The line containing "RMS_EPS = 1e-6" marks the end, so write out exactly every line from the top of the entries below through that one.

### Stored data
[Start of Attachment]
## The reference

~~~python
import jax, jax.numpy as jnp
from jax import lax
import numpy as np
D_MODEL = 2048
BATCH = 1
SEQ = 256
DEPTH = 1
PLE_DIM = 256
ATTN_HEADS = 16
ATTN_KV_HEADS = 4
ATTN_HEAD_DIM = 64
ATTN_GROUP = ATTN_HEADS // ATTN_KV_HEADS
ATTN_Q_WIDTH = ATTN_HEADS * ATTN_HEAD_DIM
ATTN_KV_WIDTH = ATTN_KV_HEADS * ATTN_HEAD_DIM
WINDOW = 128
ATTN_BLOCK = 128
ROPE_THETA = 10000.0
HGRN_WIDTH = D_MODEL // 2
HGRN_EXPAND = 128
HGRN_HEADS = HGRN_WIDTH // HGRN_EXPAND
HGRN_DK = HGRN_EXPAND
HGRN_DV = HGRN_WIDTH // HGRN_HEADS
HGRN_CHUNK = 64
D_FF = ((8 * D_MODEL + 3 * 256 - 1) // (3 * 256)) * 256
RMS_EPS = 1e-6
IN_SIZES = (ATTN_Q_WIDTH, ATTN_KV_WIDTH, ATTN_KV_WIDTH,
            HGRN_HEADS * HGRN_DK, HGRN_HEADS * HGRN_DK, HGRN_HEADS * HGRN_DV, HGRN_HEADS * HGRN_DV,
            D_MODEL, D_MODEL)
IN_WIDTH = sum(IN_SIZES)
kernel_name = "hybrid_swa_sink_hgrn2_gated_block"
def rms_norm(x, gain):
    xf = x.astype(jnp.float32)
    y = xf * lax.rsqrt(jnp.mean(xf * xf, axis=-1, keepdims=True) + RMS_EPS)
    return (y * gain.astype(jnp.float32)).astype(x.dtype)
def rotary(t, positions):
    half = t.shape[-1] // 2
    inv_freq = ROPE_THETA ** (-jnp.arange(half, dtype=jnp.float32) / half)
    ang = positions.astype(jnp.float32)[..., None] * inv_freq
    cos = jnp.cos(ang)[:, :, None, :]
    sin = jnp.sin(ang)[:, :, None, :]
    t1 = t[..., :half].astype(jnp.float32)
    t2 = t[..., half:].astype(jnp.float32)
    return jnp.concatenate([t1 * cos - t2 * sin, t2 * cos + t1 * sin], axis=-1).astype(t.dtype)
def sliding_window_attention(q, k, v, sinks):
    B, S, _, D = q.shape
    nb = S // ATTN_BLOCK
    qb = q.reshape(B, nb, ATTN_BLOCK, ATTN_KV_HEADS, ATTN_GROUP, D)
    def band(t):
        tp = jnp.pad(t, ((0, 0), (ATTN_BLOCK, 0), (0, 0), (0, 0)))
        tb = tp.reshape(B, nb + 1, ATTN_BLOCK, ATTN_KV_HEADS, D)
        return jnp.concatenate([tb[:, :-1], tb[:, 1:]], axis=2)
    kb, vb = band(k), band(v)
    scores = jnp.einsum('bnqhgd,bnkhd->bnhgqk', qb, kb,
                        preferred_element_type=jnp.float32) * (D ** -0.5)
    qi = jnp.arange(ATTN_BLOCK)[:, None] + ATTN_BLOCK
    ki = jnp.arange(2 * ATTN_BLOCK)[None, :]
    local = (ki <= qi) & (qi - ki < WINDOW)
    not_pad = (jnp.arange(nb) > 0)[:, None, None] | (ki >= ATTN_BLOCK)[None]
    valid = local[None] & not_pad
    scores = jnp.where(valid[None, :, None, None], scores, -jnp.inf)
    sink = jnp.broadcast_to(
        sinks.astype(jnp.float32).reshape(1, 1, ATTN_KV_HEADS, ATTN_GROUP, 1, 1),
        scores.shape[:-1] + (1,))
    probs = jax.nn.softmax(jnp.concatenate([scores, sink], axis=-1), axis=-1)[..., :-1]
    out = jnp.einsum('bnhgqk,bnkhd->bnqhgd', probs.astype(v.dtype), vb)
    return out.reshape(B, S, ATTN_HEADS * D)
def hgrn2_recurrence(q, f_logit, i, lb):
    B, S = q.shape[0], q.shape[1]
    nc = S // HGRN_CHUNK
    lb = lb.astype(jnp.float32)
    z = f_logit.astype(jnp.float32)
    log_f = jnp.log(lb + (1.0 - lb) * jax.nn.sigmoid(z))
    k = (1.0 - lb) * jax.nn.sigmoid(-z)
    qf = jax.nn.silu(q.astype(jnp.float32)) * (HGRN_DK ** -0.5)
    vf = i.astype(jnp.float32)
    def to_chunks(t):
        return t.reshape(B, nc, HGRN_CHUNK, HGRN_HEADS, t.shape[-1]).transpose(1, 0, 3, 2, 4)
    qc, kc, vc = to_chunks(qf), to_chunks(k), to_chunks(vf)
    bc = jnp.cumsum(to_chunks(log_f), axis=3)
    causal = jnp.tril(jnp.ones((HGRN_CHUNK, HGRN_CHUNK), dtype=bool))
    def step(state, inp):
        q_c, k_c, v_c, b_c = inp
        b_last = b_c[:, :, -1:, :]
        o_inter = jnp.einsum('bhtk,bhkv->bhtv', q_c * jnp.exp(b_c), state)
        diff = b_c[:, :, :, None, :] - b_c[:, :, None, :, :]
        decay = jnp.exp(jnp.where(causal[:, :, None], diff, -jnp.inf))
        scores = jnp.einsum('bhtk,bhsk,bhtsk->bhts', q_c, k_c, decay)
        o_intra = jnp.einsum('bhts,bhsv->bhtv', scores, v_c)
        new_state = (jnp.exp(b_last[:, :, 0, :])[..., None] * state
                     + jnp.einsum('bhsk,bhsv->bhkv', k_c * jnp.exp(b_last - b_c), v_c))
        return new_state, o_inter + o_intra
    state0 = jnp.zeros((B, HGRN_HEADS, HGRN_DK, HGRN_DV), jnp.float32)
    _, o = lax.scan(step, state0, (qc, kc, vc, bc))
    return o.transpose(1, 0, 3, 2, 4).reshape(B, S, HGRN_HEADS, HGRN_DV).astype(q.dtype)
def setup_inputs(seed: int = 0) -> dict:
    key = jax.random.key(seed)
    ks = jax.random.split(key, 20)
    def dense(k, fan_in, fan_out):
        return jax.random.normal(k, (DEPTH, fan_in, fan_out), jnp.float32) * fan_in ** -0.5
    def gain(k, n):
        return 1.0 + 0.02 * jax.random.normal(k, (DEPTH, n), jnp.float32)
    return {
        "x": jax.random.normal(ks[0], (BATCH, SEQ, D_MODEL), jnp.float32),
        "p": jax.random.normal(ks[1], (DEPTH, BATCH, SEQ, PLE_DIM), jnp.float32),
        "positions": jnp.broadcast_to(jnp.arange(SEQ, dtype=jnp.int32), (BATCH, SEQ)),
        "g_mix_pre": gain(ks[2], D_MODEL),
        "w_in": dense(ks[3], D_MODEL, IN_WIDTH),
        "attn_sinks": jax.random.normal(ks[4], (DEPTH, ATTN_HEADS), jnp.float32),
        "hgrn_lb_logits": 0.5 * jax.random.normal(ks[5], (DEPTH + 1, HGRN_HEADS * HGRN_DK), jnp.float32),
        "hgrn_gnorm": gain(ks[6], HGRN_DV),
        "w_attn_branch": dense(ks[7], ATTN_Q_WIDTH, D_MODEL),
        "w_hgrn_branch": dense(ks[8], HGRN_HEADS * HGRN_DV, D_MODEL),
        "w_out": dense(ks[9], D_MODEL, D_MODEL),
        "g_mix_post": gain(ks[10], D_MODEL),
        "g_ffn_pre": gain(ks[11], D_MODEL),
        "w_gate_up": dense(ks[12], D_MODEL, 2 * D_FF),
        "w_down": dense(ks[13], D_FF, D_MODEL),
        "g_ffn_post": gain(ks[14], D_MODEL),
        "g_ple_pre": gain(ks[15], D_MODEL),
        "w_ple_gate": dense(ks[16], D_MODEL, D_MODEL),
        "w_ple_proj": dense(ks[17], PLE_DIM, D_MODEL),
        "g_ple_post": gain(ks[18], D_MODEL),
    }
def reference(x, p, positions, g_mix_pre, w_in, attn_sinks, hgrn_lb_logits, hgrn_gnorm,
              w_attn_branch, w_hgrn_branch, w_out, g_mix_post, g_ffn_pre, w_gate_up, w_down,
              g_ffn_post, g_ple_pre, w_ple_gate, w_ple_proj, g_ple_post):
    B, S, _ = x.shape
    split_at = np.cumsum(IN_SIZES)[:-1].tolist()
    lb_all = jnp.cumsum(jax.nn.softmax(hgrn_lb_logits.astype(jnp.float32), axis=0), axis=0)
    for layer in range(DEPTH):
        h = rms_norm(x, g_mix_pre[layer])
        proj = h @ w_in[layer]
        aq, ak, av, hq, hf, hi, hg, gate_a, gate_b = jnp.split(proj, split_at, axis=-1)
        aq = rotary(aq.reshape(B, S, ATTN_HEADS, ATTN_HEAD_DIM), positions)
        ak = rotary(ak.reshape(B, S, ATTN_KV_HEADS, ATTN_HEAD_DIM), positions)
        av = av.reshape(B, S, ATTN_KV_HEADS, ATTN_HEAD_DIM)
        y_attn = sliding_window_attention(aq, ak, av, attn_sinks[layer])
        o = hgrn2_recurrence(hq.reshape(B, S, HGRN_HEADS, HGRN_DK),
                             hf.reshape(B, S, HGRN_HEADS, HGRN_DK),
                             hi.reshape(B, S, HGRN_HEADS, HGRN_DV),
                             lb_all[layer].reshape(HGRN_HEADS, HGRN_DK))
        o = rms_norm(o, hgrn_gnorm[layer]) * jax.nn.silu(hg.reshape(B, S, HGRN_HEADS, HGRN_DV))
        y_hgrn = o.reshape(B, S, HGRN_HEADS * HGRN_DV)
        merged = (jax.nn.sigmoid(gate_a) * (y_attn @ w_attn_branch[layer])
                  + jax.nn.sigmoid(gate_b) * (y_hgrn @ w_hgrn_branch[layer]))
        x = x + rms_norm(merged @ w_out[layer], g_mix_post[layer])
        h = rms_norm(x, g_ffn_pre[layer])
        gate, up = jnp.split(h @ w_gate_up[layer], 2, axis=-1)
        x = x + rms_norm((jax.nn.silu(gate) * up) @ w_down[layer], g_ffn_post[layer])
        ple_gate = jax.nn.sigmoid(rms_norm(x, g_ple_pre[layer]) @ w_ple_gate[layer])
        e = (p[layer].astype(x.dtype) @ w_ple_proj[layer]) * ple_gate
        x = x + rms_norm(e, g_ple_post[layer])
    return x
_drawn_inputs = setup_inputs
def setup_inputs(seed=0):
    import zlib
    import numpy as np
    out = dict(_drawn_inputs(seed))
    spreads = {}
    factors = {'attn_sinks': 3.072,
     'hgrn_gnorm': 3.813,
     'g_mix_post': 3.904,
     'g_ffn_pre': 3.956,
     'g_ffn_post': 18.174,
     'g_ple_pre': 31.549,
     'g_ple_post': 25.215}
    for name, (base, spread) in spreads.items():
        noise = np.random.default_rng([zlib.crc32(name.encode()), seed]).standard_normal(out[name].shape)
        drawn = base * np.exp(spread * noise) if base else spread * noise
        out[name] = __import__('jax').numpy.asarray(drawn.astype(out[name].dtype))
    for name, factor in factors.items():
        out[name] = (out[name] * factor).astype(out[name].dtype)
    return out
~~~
[End of Attachment]
### Solution to this exercise
## The reference

~~~python
import jax, jax.numpy as jnp
from jax import lax
import numpy as np
D_MODEL = 2048
BATCH = 1
SEQ = 256
DEPTH = 1
PLE_DIM = 256
ATTN_HEADS = 16
ATTN_KV_HEADS = 4
ATTN_HEAD_DIM = 64
ATTN_GROUP = ATTN_HEADS // ATTN_KV_HEADS
ATTN_Q_WIDTH = ATTN_HEADS * ATTN_HEAD_DIM
ATTN_KV_WIDTH = ATTN_KV_HEADS * ATTN_HEAD_DIM
WINDOW = 128
ATTN_BLOCK = 128
ROPE_THETA = 10000.0
HGRN_WIDTH = D_MODEL // 2
HGRN_EXPAND = 128
HGRN_HEADS = HGRN_WIDTH // HGRN_EXPAND
HGRN_DK = HGRN_EXPAND
HGRN_DV = HGRN_WIDTH // HGRN_HEADS
HGRN_CHUNK = 64
D_FF = ((8 * D_MODEL + 3 * 256 - 1) // (3 * 256)) * 256
RMS_EPS = 1e-6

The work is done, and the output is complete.